**REQUIREMENT:** When a line in the material contains the word "axis", copy it.

**RECORD EXCERPTS:**
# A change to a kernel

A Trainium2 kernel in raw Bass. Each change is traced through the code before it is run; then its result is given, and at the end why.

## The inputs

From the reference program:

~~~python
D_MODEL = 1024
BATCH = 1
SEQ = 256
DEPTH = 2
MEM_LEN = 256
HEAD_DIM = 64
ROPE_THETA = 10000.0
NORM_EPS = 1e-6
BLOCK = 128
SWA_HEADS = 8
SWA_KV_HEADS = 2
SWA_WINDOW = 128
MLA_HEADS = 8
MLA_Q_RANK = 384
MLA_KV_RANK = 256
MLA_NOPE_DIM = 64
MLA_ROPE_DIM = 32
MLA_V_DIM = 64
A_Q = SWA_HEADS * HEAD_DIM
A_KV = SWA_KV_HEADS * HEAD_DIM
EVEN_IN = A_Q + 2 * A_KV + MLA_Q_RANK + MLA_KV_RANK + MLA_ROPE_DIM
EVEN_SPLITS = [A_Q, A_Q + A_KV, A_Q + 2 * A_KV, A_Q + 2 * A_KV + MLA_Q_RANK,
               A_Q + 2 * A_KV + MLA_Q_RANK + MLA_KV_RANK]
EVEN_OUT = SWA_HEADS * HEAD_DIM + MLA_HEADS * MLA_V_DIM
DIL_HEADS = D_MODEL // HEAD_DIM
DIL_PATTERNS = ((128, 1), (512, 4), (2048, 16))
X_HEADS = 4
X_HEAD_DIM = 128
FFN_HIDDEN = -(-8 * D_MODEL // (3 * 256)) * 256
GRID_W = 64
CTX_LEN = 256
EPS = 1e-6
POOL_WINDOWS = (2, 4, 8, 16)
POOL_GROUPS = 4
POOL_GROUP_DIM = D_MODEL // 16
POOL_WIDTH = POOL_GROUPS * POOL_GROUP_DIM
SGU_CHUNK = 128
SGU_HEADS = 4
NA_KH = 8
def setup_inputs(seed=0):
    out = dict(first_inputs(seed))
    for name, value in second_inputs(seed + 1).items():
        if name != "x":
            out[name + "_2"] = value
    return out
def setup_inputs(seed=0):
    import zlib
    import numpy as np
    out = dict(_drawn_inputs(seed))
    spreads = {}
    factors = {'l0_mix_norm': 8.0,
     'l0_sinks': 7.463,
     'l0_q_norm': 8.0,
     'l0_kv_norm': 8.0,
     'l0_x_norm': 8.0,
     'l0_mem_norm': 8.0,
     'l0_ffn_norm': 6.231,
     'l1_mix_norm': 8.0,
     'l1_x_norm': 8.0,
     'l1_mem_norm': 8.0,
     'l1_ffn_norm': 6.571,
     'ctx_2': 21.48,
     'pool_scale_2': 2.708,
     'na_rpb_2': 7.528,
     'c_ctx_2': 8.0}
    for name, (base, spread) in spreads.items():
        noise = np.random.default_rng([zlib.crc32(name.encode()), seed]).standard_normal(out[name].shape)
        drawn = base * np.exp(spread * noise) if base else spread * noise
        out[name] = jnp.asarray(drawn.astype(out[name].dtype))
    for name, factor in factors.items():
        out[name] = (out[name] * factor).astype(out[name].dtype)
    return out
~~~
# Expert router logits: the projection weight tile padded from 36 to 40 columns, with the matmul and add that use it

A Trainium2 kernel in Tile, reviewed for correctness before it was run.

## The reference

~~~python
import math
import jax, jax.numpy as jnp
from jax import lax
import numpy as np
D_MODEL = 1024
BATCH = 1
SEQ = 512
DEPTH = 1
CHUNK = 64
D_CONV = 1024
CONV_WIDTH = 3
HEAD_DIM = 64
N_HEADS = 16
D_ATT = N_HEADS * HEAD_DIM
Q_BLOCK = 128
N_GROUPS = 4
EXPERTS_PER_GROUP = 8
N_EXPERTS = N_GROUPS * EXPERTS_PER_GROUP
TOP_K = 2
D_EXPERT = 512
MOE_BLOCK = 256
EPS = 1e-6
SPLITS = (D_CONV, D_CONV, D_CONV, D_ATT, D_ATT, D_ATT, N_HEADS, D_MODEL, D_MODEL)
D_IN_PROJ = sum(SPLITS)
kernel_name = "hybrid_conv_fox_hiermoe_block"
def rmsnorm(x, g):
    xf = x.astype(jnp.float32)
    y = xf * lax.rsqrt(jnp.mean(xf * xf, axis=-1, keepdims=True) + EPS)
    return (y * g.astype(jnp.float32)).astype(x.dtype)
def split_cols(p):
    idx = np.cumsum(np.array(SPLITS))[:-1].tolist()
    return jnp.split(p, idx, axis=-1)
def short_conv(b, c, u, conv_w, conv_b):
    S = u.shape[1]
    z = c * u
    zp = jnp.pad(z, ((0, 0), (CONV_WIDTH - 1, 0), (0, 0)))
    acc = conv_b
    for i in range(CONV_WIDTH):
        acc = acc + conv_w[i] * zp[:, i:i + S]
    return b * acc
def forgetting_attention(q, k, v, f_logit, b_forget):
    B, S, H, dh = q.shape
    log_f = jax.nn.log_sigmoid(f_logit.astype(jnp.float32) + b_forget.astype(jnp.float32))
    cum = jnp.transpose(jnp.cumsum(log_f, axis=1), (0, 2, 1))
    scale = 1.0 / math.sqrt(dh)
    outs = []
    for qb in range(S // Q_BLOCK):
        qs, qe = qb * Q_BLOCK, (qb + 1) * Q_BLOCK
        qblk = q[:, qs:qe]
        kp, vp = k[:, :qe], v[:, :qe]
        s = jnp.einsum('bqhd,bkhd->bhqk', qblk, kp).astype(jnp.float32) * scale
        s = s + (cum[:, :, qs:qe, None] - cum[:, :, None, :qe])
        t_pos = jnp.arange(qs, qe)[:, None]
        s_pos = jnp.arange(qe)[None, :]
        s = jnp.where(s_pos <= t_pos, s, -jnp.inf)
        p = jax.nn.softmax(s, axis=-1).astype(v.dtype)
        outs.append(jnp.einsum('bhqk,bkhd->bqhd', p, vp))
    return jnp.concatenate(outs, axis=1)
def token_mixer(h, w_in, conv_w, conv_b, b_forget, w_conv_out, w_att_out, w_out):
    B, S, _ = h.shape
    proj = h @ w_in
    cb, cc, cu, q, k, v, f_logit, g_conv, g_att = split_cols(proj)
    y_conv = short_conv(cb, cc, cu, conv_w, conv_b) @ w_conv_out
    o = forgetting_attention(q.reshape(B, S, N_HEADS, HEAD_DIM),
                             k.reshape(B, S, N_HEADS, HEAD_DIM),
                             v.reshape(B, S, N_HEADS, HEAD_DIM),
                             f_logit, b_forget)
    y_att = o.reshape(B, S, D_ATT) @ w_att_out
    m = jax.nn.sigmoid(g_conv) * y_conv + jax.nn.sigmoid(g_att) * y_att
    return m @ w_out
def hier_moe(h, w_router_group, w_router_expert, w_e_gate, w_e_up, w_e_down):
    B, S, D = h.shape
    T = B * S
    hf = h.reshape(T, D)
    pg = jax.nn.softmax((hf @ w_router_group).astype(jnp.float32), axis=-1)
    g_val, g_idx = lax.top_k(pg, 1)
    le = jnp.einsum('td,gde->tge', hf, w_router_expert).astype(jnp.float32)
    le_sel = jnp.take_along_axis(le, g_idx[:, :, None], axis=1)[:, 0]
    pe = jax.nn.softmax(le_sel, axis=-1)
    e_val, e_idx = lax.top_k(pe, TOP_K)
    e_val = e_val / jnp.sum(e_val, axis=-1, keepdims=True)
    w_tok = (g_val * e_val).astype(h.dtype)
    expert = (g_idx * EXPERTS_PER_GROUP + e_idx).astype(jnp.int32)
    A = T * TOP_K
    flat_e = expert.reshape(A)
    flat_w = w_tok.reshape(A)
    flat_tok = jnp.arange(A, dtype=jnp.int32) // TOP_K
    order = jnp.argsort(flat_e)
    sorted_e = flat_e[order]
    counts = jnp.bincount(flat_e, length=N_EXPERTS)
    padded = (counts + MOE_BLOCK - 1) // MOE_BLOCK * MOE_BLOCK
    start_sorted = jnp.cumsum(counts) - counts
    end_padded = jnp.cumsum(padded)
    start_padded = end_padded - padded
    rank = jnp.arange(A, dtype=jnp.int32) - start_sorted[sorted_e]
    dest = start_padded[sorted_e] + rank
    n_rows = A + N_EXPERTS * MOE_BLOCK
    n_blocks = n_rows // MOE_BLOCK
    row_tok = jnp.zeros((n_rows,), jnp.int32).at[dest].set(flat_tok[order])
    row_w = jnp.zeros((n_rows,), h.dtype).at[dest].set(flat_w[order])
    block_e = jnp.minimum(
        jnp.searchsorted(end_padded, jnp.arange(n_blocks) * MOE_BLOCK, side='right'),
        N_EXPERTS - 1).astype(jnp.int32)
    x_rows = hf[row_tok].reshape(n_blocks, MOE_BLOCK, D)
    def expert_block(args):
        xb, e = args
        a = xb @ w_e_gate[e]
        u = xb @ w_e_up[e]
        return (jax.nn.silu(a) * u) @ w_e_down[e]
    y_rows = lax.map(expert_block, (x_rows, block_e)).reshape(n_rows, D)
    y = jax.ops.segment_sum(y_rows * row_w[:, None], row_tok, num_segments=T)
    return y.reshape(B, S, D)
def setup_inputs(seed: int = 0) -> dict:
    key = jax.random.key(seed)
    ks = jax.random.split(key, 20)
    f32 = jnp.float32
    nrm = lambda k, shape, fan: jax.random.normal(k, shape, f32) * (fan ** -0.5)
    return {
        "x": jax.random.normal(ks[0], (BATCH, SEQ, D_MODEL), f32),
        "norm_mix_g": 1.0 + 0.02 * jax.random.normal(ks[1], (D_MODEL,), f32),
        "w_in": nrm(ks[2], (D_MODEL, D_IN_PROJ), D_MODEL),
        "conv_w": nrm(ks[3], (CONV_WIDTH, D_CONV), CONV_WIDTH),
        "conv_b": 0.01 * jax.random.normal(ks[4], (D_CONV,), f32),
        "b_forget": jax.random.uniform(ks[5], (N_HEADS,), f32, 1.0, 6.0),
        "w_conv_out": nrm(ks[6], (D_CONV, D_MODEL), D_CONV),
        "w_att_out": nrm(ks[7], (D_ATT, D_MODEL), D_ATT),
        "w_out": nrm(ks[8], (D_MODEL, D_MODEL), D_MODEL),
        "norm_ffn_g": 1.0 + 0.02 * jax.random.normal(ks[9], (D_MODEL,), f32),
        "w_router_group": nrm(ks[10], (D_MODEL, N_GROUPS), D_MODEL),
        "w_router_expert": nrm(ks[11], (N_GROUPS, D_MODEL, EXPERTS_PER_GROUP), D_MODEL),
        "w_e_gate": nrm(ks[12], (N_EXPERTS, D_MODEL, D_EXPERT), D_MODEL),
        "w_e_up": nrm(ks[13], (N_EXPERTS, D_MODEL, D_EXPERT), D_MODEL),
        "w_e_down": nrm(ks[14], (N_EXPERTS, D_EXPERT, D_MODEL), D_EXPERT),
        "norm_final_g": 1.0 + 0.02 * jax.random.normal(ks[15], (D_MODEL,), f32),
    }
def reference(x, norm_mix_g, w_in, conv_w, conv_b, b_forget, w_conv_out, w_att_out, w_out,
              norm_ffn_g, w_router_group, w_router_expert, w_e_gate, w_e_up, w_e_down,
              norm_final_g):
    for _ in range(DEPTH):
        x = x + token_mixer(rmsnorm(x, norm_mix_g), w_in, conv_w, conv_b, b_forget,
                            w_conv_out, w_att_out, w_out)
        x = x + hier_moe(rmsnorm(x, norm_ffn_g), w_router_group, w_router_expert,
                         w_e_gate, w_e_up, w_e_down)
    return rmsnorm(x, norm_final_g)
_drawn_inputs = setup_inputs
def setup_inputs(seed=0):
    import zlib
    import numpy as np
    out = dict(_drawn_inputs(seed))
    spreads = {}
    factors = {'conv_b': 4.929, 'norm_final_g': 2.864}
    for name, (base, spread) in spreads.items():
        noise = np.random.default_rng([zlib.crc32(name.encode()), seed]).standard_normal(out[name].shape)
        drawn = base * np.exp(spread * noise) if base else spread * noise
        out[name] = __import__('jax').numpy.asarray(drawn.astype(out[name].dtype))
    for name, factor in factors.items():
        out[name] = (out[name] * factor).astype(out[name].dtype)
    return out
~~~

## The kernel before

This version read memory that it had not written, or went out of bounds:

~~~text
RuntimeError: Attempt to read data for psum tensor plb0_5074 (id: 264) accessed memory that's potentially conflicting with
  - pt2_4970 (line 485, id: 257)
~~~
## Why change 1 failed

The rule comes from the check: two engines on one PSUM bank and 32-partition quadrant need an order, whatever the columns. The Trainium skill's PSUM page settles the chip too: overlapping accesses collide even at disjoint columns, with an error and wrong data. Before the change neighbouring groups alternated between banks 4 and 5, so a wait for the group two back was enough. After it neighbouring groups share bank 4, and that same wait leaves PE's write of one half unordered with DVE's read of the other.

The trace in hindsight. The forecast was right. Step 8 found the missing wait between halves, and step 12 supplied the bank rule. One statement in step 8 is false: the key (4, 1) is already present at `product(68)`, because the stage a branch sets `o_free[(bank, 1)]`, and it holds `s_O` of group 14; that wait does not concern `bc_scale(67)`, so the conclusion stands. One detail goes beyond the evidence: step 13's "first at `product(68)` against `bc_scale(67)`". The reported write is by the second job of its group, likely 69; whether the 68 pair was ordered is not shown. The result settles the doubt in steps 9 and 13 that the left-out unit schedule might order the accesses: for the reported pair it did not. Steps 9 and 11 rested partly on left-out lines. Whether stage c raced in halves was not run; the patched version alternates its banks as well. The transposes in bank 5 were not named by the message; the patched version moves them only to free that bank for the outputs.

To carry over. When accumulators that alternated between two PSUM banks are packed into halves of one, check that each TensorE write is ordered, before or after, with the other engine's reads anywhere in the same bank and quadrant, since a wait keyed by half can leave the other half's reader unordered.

**SOLUTION TO THE PROBLEM:**
    y = xf * lax.rsqrt(jnp.mean(xf * xf, axis=-1, keepdims=True) + EPS)
    return jnp.split(p, idx, axis=-1)
    cum = jnp.transpose(jnp.cumsum(log_f, axis=1), (0, 2, 1))
        p = jax.nn.softmax(s, axis=-1).astype(v.dtype)
    return jnp.concatenate(outs, axis=1)
    pg = jax.nn.softmax((hf @ w_router_group).astype(jnp.float32), axis=-1)
    le_sel = jnp.take_along_axis(le, g_idx[:, :, None], axis=1)[:, 0]
    pe = jax.nn.softmax(le_sel, axis=-1)
    e_val = e_val / jnp.sum(e_val, axis=-1, keepdims=True)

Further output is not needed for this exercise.